▶ WHAT NEEDS TO BE DONE:
List every line below containing "start".

▶ PROVIDED ENTRIES:
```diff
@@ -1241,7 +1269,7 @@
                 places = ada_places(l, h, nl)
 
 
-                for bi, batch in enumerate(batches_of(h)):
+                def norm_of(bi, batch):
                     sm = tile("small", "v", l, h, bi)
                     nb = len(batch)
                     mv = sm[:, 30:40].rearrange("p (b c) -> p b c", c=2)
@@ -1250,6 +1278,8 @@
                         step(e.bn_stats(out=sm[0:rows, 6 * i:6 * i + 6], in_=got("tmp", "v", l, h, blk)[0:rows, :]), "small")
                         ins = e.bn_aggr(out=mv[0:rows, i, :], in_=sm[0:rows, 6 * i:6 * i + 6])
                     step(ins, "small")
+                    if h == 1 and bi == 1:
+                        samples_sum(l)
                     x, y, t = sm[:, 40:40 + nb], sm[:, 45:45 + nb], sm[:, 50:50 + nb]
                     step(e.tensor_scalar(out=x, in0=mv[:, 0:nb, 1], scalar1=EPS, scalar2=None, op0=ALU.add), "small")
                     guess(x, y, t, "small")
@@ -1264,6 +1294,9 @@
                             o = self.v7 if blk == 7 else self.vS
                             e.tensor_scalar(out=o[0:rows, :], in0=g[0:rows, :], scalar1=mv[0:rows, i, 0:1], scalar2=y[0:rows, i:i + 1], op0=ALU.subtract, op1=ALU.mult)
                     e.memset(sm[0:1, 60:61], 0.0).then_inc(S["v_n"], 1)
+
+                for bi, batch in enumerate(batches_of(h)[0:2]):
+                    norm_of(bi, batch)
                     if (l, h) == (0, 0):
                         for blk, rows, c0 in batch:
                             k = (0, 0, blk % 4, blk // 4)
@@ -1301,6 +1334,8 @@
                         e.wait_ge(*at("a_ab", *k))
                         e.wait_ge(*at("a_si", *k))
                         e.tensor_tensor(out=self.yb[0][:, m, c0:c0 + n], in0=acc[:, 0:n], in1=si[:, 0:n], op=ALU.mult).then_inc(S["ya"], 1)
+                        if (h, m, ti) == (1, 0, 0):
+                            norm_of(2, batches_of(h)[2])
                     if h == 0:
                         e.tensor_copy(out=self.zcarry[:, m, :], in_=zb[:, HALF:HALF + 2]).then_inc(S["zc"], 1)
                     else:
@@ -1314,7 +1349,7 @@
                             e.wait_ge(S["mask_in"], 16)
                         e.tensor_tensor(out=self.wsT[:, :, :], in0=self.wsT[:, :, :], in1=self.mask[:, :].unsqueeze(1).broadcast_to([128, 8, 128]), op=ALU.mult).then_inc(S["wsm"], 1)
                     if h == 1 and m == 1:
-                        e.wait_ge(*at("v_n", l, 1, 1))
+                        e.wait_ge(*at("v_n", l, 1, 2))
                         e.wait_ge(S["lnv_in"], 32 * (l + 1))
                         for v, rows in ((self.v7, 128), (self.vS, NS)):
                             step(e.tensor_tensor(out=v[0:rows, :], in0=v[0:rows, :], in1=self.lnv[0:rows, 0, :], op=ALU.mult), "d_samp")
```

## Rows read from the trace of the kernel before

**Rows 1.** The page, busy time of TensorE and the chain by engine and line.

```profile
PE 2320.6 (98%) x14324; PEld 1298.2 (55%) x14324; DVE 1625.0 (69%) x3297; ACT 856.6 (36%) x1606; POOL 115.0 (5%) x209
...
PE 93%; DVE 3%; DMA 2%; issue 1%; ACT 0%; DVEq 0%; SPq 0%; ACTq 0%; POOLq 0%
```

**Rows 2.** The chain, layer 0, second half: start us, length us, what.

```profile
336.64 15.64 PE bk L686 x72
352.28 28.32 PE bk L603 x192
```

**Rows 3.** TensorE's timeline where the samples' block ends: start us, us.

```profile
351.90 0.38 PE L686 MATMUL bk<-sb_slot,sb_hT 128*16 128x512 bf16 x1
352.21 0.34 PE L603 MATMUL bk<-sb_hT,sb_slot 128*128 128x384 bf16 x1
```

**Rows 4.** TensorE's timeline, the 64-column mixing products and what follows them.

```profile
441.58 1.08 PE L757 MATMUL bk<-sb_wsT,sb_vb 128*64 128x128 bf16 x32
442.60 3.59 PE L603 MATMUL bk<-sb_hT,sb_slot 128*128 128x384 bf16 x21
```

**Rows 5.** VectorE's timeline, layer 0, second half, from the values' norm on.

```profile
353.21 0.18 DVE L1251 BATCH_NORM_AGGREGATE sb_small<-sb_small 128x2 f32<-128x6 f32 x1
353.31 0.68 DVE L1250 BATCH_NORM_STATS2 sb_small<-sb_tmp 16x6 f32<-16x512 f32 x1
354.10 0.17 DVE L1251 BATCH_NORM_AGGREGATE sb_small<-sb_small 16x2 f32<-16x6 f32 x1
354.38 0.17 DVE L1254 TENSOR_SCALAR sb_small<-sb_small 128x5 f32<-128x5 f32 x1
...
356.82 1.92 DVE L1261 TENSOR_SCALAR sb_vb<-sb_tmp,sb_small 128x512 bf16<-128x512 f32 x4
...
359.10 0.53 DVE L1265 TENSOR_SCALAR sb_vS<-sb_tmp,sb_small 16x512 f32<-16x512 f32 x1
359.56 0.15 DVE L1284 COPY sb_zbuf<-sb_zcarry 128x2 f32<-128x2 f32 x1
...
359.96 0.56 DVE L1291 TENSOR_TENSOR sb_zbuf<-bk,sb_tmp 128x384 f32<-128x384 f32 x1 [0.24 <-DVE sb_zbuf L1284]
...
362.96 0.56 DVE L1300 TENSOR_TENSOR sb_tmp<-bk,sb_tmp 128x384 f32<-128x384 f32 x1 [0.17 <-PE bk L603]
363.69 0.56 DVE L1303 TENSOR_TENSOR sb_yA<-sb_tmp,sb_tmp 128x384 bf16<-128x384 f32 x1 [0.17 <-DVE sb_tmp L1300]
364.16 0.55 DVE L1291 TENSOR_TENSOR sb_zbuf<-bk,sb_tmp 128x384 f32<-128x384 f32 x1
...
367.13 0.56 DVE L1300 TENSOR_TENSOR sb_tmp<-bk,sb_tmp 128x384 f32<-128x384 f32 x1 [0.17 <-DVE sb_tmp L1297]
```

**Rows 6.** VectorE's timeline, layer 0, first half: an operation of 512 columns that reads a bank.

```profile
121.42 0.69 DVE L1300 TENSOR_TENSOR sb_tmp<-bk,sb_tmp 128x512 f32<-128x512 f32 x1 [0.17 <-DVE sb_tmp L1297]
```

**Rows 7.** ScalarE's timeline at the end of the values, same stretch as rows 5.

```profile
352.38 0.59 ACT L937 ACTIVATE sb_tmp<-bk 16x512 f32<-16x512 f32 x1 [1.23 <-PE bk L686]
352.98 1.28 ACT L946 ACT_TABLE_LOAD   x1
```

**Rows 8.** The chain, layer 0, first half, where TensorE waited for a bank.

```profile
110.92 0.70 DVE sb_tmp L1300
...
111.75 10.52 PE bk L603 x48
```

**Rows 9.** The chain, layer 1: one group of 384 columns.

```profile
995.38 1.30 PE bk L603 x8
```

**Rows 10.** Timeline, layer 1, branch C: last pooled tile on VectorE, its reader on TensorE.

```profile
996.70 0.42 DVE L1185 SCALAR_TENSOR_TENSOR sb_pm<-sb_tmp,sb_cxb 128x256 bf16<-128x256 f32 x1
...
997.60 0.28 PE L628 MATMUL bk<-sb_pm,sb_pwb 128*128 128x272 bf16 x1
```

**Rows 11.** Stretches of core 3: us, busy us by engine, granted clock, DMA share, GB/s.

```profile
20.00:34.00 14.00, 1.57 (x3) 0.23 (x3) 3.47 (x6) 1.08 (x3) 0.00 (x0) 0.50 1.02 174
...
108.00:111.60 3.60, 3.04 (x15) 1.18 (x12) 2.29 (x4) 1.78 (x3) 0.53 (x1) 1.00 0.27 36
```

▶ ANSWER SPACE:
**Rows 2.** The chain, layer 0, second half: start us, length us, what.
**Rows 3.** TensorE's timeline where the samples' block ends: start us, us.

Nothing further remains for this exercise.